[Extracted data entries]
____

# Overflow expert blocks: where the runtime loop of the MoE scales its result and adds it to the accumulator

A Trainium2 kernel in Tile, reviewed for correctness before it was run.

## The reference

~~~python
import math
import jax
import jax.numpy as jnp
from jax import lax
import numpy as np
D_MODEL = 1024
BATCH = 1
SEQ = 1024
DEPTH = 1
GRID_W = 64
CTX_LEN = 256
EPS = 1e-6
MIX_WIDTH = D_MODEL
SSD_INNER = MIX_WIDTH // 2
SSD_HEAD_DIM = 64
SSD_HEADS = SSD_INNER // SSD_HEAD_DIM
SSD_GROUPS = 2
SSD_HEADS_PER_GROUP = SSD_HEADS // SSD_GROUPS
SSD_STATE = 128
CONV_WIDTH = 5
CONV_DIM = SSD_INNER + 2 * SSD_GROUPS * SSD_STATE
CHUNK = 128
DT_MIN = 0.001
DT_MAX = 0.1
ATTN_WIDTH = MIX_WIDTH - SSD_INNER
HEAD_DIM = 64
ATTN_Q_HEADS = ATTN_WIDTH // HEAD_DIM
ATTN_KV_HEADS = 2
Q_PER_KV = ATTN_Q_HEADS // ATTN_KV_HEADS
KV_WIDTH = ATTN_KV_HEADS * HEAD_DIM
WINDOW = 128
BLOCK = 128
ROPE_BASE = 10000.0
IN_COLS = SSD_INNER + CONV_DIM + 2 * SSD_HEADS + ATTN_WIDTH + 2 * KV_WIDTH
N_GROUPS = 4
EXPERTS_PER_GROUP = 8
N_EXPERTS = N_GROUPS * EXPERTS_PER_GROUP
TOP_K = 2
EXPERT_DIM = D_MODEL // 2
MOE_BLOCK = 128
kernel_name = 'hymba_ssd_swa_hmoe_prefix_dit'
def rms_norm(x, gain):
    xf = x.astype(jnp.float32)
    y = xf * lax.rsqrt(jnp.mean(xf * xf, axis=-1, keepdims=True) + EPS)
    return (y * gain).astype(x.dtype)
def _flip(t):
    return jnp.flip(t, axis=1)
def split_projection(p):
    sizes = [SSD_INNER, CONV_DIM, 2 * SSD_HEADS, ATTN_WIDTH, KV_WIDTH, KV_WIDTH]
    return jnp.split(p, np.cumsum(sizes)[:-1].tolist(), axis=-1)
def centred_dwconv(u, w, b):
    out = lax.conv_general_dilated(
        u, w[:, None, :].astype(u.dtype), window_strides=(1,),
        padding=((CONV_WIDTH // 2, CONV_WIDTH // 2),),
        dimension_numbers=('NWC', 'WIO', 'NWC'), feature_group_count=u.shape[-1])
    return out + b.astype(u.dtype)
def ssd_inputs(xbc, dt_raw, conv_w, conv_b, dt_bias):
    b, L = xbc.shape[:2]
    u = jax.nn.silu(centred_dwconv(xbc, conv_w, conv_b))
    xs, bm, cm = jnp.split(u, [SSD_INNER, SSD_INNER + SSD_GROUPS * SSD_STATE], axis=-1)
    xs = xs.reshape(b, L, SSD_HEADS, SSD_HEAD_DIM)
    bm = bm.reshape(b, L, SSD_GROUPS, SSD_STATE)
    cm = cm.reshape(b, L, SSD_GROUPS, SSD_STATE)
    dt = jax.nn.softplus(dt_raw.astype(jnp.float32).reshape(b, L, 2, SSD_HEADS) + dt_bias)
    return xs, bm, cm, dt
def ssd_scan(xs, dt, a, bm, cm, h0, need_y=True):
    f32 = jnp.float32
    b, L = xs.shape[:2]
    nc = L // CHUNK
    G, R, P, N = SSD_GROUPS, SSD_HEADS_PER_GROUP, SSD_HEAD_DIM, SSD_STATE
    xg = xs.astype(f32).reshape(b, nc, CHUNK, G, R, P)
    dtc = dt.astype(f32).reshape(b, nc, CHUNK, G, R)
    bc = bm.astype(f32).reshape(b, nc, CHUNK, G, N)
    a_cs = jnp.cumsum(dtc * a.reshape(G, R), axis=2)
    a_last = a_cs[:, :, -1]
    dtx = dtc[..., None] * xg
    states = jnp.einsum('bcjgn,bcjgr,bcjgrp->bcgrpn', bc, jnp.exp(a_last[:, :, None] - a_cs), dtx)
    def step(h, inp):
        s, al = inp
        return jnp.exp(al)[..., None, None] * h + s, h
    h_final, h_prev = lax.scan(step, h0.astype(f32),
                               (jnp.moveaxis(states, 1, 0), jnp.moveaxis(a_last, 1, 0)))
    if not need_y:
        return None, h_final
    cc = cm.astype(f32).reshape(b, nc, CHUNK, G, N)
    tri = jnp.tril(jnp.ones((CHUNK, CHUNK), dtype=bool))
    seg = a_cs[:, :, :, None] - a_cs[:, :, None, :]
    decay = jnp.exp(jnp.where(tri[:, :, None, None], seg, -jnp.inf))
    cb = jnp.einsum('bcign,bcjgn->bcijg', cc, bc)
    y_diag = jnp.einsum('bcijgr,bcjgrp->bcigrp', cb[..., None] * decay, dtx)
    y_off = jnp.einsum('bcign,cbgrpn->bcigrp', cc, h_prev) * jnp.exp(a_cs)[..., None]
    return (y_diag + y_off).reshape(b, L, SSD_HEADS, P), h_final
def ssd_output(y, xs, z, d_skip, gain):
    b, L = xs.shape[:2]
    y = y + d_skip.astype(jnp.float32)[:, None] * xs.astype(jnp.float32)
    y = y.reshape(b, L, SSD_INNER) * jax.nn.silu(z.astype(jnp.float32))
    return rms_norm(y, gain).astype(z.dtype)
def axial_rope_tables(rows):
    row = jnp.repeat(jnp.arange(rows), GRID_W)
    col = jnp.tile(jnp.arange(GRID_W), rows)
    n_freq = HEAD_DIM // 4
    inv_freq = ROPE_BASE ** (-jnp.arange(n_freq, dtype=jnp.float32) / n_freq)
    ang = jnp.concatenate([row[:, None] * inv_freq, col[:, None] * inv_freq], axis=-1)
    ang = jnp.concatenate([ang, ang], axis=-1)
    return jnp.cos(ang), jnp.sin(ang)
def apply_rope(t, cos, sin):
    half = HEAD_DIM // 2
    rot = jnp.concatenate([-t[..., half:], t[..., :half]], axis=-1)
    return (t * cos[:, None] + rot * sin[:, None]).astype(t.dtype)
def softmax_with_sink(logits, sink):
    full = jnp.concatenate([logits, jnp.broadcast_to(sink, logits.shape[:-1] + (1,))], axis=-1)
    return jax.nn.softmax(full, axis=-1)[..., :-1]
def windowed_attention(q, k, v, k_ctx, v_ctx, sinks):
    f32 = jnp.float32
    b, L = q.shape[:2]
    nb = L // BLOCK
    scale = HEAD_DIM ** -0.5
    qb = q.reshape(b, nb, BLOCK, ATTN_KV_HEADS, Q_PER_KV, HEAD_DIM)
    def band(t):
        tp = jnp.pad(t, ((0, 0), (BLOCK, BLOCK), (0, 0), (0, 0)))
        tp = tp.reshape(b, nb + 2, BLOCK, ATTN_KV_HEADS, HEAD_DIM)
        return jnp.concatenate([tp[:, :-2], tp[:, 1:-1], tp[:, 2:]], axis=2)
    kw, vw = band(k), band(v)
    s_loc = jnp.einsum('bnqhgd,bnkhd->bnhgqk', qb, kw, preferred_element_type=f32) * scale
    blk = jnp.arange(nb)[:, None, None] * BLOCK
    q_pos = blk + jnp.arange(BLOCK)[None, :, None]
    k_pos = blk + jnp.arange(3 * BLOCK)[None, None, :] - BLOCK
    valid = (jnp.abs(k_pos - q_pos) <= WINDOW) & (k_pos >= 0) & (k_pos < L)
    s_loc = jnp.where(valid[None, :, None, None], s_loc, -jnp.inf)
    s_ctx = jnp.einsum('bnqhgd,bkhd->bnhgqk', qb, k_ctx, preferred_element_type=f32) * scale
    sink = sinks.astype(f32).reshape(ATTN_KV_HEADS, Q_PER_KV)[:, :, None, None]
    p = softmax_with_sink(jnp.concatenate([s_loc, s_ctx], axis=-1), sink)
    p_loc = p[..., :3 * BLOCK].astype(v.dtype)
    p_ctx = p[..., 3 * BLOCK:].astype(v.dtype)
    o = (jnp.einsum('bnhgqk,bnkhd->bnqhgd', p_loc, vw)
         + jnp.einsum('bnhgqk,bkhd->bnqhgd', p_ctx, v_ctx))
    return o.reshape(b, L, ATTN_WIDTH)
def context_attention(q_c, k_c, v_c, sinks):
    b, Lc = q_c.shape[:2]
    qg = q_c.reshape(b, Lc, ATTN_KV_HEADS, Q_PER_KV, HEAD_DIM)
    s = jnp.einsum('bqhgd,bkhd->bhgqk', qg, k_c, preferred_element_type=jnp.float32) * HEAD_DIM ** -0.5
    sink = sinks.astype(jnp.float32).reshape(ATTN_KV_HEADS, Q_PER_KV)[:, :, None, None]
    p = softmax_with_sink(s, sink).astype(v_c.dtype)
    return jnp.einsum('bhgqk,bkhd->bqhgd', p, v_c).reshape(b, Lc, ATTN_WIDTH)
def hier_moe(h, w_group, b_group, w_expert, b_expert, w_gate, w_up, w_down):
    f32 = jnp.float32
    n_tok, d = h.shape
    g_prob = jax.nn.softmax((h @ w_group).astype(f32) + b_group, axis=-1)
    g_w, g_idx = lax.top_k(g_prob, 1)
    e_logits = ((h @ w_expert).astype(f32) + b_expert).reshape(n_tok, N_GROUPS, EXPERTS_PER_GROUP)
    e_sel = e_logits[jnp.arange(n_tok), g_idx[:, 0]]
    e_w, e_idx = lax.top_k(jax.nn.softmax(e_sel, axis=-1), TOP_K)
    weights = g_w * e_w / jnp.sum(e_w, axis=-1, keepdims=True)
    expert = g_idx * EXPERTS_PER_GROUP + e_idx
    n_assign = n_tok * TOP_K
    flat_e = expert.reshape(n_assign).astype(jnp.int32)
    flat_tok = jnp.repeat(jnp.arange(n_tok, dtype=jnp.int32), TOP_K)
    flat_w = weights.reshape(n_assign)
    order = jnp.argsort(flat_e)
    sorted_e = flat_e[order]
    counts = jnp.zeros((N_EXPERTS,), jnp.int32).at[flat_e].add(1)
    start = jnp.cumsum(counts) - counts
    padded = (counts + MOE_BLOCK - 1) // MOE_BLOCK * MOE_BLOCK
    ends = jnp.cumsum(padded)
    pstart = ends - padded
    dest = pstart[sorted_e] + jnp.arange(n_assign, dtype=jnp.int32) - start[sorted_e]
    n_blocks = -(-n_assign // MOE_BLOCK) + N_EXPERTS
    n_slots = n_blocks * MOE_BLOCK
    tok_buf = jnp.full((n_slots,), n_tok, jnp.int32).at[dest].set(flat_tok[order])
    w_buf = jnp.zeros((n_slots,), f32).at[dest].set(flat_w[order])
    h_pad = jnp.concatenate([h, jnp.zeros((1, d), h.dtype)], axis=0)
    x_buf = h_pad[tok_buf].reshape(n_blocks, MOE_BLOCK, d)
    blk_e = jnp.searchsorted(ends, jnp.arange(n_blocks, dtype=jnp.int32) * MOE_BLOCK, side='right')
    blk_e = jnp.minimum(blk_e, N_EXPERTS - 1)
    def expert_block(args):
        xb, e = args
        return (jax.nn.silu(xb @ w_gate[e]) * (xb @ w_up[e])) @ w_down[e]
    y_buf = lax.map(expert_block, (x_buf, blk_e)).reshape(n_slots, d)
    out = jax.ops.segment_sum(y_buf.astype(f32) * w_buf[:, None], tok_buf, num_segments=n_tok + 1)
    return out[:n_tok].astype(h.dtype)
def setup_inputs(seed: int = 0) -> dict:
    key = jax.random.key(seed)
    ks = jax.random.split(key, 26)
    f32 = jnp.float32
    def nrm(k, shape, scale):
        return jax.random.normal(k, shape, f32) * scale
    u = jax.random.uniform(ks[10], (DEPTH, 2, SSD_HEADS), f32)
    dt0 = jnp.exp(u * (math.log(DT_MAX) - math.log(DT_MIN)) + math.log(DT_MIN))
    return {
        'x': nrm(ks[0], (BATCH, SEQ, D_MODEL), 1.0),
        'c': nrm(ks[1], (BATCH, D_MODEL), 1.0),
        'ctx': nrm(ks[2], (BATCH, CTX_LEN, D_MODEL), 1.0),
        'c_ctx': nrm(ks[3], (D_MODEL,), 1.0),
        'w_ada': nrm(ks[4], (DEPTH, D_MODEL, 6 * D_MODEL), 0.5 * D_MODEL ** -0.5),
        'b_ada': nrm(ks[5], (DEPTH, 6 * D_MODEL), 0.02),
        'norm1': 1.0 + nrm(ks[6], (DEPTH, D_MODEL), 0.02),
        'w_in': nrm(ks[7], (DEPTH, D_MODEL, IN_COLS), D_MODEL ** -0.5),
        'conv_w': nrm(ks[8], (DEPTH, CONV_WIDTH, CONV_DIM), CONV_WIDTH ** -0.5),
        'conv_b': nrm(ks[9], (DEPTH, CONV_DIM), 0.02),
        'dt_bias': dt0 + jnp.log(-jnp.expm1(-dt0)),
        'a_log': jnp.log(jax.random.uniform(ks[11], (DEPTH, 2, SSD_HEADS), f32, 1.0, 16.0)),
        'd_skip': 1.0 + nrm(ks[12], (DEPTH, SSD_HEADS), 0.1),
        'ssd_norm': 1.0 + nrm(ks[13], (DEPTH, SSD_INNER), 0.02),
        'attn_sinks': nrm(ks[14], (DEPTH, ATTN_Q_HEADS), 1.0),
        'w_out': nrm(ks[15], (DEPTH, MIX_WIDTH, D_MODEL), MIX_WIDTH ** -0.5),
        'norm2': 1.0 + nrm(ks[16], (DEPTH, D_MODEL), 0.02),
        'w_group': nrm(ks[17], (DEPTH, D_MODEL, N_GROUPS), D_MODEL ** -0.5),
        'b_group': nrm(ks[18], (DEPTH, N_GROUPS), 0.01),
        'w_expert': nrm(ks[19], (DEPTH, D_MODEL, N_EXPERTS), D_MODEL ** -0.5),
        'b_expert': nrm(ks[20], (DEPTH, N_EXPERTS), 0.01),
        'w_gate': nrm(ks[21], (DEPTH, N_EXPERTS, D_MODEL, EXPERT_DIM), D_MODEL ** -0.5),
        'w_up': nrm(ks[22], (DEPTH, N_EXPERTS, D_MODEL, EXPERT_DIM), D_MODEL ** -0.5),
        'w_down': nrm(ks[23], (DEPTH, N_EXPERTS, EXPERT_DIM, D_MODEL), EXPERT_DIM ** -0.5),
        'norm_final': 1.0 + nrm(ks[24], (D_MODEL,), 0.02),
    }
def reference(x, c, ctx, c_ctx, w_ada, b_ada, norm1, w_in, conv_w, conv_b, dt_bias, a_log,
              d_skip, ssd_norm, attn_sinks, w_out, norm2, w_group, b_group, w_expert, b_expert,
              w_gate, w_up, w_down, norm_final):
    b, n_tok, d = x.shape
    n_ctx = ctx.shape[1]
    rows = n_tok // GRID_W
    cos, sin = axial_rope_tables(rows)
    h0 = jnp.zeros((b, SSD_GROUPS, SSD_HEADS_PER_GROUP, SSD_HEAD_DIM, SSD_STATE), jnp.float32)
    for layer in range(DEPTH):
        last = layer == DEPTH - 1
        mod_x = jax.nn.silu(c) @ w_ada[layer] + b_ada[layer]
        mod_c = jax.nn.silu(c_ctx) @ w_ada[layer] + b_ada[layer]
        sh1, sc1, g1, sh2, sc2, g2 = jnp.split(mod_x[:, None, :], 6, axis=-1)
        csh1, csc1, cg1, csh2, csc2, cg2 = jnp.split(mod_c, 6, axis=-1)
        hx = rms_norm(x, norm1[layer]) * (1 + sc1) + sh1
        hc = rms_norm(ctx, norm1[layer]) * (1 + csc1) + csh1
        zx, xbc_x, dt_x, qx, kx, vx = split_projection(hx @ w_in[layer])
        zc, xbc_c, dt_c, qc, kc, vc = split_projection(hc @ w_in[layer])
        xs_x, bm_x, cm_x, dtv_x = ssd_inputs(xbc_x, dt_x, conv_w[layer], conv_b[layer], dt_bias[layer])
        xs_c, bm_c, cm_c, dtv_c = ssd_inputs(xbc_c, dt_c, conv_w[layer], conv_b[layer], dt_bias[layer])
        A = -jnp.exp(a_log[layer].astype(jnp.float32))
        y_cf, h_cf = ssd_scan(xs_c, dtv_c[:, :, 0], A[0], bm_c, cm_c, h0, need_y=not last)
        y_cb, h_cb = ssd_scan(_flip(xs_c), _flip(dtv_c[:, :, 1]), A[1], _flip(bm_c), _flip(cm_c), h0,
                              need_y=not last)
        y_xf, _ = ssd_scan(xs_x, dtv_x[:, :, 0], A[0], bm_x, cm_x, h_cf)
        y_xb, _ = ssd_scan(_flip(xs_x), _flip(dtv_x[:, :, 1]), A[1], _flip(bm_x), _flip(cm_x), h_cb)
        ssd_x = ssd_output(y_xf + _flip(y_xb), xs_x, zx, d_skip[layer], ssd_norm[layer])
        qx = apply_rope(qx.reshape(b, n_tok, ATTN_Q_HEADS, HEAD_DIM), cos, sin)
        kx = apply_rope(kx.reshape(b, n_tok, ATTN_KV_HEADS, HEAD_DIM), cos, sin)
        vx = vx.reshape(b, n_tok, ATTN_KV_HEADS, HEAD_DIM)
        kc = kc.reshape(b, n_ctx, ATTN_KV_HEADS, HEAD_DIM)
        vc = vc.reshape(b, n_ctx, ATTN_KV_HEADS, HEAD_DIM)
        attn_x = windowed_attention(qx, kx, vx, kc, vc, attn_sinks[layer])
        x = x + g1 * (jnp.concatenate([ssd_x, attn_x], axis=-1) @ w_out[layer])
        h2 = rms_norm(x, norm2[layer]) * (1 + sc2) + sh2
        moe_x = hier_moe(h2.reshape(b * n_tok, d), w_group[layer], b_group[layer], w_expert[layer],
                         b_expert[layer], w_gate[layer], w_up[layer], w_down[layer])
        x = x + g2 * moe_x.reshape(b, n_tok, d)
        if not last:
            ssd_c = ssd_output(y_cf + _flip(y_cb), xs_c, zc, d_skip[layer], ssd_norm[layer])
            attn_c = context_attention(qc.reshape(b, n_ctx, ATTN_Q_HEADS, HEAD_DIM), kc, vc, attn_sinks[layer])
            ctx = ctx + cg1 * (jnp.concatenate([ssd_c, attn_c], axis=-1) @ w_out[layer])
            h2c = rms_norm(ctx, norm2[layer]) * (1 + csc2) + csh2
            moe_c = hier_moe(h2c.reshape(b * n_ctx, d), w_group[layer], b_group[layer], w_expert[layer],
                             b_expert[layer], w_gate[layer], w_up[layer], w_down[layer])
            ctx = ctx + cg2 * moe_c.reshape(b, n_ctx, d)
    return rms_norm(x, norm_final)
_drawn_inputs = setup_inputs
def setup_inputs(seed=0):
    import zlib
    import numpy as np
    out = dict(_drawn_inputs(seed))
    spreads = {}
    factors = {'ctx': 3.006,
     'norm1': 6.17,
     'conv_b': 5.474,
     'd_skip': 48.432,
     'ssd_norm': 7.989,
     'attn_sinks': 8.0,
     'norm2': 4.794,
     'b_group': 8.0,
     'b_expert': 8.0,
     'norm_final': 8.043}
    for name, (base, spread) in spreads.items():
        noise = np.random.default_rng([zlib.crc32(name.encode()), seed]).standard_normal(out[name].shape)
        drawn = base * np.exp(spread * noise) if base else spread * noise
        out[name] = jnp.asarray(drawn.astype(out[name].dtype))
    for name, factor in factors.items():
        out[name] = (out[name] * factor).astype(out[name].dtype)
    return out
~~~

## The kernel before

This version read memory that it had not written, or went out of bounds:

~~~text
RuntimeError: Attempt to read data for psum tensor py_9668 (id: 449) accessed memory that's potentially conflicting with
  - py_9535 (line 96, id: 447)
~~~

____

- **EXERCISE DETAILS**:
Find each line in the data above with the word "decay", then copy it.

- **ANSWER TO THE PROBLEM**:
    decay = jnp.exp(jnp.where(tri[:, :, None, None], seg, -jnp.inf))
    y_diag = jnp.einsum('bcijgr,bcjgrp->bcigrp', cb[..., None] * decay, dtx)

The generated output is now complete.